WORK ITEM: Search the data for the string "below" and copy each line in which it appears.

EXERCISE INPUTS:
- Opening Delimiter -
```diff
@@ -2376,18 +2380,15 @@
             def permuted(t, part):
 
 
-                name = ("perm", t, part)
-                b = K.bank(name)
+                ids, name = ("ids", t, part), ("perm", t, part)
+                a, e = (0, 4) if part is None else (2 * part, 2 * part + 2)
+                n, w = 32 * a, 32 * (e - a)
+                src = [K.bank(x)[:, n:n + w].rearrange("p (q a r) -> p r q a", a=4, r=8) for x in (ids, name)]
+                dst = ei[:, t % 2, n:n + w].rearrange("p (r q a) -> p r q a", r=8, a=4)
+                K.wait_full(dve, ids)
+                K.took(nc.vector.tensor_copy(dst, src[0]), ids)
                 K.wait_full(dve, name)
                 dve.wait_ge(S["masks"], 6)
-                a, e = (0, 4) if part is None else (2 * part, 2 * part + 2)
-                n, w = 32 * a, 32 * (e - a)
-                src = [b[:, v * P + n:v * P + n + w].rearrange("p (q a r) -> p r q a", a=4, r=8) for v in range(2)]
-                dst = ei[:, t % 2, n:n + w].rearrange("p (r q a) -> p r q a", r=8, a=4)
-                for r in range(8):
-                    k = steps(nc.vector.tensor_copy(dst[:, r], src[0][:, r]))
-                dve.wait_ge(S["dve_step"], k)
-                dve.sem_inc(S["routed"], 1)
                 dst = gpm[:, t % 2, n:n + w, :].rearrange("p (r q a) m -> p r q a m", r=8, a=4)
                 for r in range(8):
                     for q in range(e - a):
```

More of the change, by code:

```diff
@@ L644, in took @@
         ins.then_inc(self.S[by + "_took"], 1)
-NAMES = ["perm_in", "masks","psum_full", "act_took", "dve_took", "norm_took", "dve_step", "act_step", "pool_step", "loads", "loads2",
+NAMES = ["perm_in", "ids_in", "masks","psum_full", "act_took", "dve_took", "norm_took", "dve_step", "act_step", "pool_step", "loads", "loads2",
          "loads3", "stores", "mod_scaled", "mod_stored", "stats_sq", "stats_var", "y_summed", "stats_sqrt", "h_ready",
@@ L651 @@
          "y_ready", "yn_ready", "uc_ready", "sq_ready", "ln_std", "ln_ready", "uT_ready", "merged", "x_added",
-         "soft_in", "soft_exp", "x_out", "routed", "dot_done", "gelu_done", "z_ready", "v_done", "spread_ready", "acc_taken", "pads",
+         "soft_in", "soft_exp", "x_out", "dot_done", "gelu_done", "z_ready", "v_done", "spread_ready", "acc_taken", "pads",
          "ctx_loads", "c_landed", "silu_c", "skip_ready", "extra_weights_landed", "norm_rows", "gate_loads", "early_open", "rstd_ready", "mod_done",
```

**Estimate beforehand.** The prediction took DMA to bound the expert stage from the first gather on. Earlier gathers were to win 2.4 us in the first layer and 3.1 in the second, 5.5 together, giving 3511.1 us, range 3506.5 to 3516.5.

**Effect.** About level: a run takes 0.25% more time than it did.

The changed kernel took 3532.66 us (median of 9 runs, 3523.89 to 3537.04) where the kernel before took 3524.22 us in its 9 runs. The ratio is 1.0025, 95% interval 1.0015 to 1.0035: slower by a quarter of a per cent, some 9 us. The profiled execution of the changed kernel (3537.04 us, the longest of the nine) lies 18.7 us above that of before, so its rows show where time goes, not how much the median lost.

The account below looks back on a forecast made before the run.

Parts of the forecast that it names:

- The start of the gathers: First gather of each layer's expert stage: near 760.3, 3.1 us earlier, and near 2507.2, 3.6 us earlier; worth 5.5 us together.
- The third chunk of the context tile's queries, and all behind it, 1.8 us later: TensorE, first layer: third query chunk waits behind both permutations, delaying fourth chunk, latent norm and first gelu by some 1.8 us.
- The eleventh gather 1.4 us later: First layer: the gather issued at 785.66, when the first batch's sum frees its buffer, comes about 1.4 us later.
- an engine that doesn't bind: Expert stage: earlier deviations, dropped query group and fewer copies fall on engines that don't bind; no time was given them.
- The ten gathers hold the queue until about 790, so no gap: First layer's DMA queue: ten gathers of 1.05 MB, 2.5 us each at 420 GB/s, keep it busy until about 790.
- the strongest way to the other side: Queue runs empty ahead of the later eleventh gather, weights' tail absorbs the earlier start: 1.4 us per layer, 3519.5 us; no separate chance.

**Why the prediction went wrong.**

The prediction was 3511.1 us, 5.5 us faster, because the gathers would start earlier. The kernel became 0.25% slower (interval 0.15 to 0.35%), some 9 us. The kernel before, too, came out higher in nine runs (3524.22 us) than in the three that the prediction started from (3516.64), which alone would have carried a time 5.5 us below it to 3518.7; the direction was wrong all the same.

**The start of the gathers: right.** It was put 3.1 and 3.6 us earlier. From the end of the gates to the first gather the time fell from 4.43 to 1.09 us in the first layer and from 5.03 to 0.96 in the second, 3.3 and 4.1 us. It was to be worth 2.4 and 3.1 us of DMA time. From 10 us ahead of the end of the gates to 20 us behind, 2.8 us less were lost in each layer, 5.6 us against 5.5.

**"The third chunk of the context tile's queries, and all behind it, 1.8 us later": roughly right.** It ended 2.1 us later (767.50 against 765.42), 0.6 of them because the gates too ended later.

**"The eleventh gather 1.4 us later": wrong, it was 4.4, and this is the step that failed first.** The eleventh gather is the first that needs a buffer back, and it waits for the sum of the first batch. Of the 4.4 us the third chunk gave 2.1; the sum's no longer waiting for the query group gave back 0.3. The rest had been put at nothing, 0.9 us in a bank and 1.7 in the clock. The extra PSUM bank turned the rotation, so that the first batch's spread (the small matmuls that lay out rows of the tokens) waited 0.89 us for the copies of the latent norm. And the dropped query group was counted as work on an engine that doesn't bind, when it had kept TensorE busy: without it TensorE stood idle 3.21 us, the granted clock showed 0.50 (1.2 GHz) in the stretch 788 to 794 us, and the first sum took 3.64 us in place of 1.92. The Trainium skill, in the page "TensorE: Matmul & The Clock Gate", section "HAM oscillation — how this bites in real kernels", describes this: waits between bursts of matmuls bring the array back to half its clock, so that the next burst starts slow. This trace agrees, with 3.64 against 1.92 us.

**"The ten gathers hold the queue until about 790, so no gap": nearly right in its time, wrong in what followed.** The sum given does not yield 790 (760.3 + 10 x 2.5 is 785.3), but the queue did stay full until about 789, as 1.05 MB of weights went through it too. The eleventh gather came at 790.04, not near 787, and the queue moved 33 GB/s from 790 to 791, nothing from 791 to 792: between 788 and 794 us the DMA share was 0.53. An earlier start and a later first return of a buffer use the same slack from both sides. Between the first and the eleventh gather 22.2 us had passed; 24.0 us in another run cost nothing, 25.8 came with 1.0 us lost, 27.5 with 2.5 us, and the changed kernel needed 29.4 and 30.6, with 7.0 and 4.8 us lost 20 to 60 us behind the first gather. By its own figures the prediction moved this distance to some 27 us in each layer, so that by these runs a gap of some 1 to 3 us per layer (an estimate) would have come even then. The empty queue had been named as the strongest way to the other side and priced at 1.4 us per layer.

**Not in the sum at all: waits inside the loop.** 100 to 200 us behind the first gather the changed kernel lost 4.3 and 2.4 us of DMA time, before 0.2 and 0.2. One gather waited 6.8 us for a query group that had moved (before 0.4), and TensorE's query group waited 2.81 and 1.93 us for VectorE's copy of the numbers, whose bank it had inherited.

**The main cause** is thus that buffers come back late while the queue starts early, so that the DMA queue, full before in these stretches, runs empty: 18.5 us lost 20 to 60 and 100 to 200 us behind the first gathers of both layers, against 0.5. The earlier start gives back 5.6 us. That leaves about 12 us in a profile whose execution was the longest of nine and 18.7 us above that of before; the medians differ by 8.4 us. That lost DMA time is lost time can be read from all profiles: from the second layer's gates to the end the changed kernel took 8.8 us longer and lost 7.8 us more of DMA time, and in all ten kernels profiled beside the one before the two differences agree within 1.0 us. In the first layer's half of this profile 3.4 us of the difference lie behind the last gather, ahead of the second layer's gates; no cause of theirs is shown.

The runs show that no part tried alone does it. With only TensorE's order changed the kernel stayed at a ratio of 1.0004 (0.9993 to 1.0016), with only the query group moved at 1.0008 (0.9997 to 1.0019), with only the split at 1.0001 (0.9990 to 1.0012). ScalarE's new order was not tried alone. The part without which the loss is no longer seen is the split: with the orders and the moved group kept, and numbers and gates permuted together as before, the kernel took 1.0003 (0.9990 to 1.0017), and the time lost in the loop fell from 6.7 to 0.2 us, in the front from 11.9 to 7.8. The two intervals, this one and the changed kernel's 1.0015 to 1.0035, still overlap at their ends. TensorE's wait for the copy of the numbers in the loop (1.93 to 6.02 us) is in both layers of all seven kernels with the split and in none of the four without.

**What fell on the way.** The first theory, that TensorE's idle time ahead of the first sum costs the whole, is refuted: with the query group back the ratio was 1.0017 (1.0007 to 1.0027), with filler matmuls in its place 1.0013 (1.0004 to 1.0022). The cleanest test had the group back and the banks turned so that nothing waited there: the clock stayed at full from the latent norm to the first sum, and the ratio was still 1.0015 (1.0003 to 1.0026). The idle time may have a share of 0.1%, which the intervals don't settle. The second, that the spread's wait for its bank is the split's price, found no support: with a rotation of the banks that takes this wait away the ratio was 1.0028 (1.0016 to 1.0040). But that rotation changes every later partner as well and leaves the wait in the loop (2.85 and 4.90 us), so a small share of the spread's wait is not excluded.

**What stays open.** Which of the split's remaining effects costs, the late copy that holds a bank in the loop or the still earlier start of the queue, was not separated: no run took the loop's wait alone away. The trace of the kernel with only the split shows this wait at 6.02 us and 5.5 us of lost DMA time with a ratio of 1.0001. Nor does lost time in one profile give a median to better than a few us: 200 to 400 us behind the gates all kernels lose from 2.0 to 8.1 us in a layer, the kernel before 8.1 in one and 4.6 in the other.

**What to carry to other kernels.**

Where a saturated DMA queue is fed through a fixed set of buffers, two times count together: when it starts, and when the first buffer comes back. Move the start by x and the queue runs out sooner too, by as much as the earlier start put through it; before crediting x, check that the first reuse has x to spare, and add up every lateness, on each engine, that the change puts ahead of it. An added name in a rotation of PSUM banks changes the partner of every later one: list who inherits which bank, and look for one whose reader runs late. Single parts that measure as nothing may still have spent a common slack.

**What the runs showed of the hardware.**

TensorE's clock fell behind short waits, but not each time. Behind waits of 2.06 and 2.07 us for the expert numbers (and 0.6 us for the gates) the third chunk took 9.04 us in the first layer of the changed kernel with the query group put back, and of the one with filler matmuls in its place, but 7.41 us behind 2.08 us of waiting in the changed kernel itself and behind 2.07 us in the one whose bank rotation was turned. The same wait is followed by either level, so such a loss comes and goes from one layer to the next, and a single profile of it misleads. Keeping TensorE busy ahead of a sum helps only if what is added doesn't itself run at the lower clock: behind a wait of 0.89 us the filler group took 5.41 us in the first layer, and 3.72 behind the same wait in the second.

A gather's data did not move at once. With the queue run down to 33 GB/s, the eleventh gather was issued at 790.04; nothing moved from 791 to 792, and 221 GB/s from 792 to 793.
- Closing Delimiter -
TASK RESPONSE:
The account below looks back on a forecast made before the run.
The prediction was 3511.1 us, 5.5 us faster, because the gathers would start earlier. The kernel became 0.25% slower (interval 0.15 to 0.35%), some 9 us. The kernel before, too, came out higher in nine runs (3524.22 us) than in the three that the prediction started from (3516.64), which alone would have carried a time 5.5 us below it to 3518.7; the direction was wrong all the same.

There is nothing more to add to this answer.